| TASK STATEMENT |
The lines to return begin at the one containing "rec, bounds, taps)" and end at the final line of the material; output them exactly and only them.

| RECORDS TO USE |
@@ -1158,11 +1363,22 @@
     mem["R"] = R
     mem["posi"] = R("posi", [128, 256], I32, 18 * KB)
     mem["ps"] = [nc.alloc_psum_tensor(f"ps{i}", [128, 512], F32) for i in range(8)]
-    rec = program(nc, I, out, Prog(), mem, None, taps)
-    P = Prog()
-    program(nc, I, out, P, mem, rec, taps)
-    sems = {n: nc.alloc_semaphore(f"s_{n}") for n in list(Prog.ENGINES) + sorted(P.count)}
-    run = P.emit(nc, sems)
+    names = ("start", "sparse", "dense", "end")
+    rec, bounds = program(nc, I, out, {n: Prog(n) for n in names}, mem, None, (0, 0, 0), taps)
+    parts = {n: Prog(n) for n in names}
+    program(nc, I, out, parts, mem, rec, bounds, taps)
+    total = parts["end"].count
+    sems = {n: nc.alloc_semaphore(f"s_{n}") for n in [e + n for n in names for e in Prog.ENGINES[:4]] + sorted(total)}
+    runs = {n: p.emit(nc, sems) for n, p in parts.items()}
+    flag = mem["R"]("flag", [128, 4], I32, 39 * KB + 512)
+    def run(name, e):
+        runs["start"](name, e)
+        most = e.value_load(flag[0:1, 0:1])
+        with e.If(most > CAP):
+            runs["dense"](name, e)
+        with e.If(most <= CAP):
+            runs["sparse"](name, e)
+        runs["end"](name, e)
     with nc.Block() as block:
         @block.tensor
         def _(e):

| ANSWER FOR THIS EXERCISE |
+    program(nc, I, out, parts, mem, rec, bounds, taps)
+    total = parts["end"].count
+    sems = {n: nc.alloc_semaphore(f"s_{n}") for n in [e + n for n in names for e in Prog.ENGINES[:4]] + sorted(total)}
+    runs = {n: p.emit(nc, sems) for n, p in parts.items()}
+    flag = mem["R"]("flag", [128, 4], I32, 39 * KB + 512)
+    def run(name, e):
+        runs["start"](name, e)
+        most = e.value_load(flag[0:1, 0:1])
+        with e.If(most > CAP):
+            runs["dense"](name, e)
+        with e.If(most <= CAP):
+            runs["sparse"](name, e)
+        runs["end"](name, e)
     with nc.Block() as block:
         @block.tensor
         def _(e):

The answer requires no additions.